What is needed: Set down all the records below, word for word.

Records provided:

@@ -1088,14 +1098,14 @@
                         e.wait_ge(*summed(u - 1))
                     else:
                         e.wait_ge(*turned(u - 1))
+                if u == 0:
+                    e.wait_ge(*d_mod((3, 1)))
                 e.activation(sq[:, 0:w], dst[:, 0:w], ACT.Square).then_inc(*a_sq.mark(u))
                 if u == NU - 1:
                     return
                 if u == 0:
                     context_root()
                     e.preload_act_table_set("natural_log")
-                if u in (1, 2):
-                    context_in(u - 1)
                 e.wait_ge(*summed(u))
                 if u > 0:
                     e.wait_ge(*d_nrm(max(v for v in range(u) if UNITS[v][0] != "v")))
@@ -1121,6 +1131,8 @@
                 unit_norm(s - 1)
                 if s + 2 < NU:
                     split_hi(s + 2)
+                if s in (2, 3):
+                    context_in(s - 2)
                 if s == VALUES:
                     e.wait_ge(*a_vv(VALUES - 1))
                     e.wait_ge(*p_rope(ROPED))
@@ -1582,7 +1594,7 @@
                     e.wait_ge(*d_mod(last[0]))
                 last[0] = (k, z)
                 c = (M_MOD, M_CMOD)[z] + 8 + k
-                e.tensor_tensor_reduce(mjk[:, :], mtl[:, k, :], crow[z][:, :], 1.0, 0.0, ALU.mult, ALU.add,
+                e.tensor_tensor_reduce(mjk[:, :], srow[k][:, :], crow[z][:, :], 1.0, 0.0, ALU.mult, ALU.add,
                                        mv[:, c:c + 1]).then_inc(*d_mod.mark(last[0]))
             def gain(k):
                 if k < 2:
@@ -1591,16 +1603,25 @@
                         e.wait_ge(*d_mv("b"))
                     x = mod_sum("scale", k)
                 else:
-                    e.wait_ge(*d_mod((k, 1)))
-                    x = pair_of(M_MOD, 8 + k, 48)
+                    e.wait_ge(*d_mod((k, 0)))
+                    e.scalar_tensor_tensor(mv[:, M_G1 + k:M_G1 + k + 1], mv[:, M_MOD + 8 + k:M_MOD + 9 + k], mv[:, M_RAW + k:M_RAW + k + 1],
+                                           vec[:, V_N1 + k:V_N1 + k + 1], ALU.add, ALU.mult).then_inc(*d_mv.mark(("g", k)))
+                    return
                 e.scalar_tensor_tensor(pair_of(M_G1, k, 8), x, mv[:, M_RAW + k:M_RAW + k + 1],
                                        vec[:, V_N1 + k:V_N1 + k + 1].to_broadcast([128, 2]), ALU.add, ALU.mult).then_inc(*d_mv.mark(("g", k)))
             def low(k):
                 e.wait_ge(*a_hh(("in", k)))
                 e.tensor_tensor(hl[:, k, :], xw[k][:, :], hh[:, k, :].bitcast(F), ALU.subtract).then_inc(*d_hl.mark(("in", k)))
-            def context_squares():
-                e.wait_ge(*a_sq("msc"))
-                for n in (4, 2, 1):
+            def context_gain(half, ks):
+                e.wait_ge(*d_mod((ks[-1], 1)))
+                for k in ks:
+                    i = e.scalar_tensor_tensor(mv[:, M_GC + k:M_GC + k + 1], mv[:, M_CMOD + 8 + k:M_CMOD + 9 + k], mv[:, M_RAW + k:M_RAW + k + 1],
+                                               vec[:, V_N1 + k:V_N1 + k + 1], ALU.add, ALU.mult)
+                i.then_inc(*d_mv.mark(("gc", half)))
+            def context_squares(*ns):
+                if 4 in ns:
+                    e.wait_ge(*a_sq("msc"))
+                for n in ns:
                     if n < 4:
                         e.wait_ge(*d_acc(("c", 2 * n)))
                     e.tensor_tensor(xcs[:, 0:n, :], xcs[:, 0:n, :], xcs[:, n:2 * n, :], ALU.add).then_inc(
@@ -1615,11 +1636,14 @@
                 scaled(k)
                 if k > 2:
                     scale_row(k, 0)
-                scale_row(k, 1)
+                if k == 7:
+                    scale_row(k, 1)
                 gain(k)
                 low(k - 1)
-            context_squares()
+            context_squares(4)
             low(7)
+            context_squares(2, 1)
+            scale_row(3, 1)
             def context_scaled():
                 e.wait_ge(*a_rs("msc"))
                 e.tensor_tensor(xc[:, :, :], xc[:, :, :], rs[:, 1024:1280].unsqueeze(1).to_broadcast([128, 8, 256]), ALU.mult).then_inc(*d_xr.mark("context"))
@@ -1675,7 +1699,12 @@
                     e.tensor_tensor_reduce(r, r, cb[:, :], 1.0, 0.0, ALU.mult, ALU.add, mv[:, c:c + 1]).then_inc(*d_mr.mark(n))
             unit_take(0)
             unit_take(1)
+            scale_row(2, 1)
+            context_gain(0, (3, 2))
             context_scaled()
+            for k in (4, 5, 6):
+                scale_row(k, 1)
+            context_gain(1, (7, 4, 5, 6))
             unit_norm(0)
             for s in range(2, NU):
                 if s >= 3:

Answer for this exercise:
@@ -1088,14 +1098,14 @@
                         e.wait_ge(*summed(u - 1))
                     else:
                         e.wait_ge(*turned(u - 1))
+                if u == 0:
+                    e.wait_ge(*d_mod((3, 1)))
                 e.activation(sq[:, 0:w], dst[:, 0:w], ACT.Square).then_inc(*a_sq.mark(u))
                 if u == NU - 1:
                     return
                 if u == 0:
                     context_root()
                     e.preload_act_table_set("natural_log")
-                if u in (1, 2):
-                    context_in(u - 1)
                 e.wait_ge(*summed(u))
                 if u > 0:
                     e.wait_ge(*d_nrm(max(v for v in range(u) if UNITS[v][0] != "v")))
@@ -1121,6 +1131,8 @@
                 unit_norm(s - 1)
                 if s + 2 < NU:
                     split_hi(s + 2)
+                if s in (2, 3):
+                    context_in(s - 2)
                 if s == VALUES:
                     e.wait_ge(*a_vv(VALUES - 1))
                     e.wait_ge(*p_rope(ROPED))
@@ -1582,7 +1594,7 @@
                     e.wait_ge(*d_mod(last[0]))
                 last[0] = (k, z)
                 c = (M_MOD, M_CMOD)[z] + 8 + k
-                e.tensor_tensor_reduce(mjk[:, :], mtl[:, k, :], crow[z][:, :], 1.0, 0.0, ALU.mult, ALU.add,
+                e.tensor_tensor_reduce(mjk[:, :], srow[k][:, :], crow[z][:, :], 1.0, 0.0, ALU.mult, ALU.add,
                                        mv[:, c:c + 1]).then_inc(*d_mod.mark(last[0]))
             def gain(k):
                 if k < 2:
@@ -1591,16 +1603,25 @@
                         e.wait_ge(*d_mv("b"))
                     x = mod_sum("scale", k)
                 else:
-                    e.wait_ge(*d_mod((k, 1)))
-                    x = pair_of(M_MOD, 8 + k, 48)
+                    e.wait_ge(*d_mod((k, 0)))
+                    e.scalar_tensor_tensor(mv[:, M_G1 + k:M_G1 + k + 1], mv[:, M_MOD + 8 + k:M_MOD + 9 + k], mv[:, M_RAW + k:M_RAW + k + 1],
+                                           vec[:, V_N1 + k:V_N1 + k + 1], ALU.add, ALU.mult).then_inc(*d_mv.mark(("g", k)))
+                    return
                 e.scalar_tensor_tensor(pair_of(M_G1, k, 8), x, mv[:, M_RAW + k:M_RAW + k + 1],
                                        vec[:, V_N1 + k:V_N1 + k + 1].to_broadcast([128, 2]), ALU.add, ALU.mult).then_inc(*d_mv.mark(("g", k)))
             def low(k):
                 e.wait_ge(*a_hh(("in", k)))
                 e.tensor_tensor(hl[:, k, :], xw[k][:, :], hh[:, k, :].bitcast(F), ALU.subtract).then_inc(*d_hl.mark(("in", k)))
-            def context_squares():
-                e.wait_ge(*a_sq("msc"))
-                for n in (4, 2, 1):
+            def context_gain(half, ks):
+                e.wait_ge(*d_mod((ks[-1], 1)))
+                for k in ks:
+                    i = e.scalar_tensor_tensor(mv[:, M_GC + k:M_GC + k + 1], mv[:, M_CMOD + 8 + k:M_CMOD + 9 + k], mv[:, M_RAW + k:M_RAW + k + 1],
+                                               vec[:, V_N1 + k:V_N1 + k + 1], ALU.add, ALU.mult)
+                i.then_inc(*d_mv.mark(("gc", half)))
+            def context_squares(*ns):
+                if 4 in ns:
+                    e.wait_ge(*a_sq("msc"))
+                for n in ns:
                     if n < 4:
                         e.wait_ge(*d_acc(("c", 2 * n)))
                     e.tensor_tensor(xcs[:, 0:n, :], xcs[:, 0:n, :], xcs[:, n:2 * n, :], ALU.add).then_inc(
@@ -1615,11 +1636,14 @@
                 scaled(k)
                 if k > 2:
                     scale_row(k, 0)
-                scale_row(k, 1)
+                if k == 7:
+                    scale_row(k, 1)
                 gain(k)
                 low(k - 1)
-            context_squares()
+            context_squares(4)
             low(7)
+            context_squares(2, 1)
+            scale_row(3, 1)
             def context_scaled():
                 e.wait_ge(*a_rs("msc"))
                 e.tensor_tensor(xc[:, :, :], xc[:, :, :], rs[:, 1024:1280].unsqueeze(1).to_broadcast([128, 8, 256]), ALU.mult).then_inc(*d_xr.mark("context"))
@@ -1675,7 +1699,12 @@
                     e.tensor_tensor_reduce(r, r, cb[:, :], 1.0, 0.0, ALU.mult, ALU.add, mv[:, c:c + 1]).then_inc(*d_mr.mark(n))
             unit_take(0)
             unit_take(1)
+            scale_row(2, 1)
+            context_gain(0, (3, 2))
             context_scaled()
+            for k in (4, 5, 6):
+                scale_row(k, 1)
+            context_gain(1, (7, 4, 5, 6))
             unit_norm(0)
             for s in range(2, NU):
                 if s >= 3:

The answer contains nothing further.